(Collected data)
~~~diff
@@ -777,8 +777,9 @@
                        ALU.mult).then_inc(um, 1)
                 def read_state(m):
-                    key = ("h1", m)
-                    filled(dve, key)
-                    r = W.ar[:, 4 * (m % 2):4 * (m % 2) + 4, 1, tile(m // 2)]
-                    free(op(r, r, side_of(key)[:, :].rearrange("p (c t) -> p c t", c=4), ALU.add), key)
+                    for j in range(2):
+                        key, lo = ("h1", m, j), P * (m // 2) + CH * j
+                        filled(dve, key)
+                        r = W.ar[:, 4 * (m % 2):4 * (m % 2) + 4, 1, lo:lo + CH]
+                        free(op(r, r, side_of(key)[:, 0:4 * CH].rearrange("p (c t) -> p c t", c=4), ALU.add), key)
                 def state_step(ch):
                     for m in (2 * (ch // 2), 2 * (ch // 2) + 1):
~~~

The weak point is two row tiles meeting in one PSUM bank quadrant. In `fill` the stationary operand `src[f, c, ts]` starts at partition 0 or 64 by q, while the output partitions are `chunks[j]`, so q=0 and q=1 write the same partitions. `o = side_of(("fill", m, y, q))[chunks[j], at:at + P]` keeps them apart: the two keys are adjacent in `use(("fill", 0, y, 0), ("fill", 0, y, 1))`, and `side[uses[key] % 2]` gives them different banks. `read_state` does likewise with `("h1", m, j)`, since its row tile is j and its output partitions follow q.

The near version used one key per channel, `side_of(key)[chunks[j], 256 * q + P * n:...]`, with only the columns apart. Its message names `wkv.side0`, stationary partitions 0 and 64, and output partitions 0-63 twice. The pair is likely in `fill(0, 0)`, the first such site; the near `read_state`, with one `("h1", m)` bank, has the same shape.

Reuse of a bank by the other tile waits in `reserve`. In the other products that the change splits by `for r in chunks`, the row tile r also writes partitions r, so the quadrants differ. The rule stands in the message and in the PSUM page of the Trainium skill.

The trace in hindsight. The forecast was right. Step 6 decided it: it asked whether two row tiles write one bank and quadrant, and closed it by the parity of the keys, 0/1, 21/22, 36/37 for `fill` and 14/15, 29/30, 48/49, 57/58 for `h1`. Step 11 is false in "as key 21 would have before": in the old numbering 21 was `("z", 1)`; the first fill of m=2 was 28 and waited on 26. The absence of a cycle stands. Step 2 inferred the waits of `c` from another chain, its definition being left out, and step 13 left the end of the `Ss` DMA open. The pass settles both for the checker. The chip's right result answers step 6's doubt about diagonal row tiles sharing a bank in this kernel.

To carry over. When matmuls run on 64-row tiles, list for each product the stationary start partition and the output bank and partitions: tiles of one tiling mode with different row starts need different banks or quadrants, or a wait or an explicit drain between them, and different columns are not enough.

ASSIGNED TASK: Among the records above, a stretch begins at the line containing "The near version" and ends at the line containing "Reuse of a bank". Restate that stretch word for word, and nothing else.

ANSWER SECTION:
The near version used one key per channel, `side_of(key)[chunks[j], 256 * q + P * n:...]`, with only the columns apart. Its message names `wkv.side0`, stationary partitions 0 and 64, and output partitions 0-63 twice. The pair is likely in `fill(0, 0)`, the first such site; the near `read_state`, with one `("h1", m)` bank, has the same shape.

Reuse of a bank by the other tile waits in `reserve`. In the other products that the change splits by `for r in chunks`, the row tile r also writes partitions r, so the quadrants differ. The rule stands in the message and in the PSUM page of the Trainium skill.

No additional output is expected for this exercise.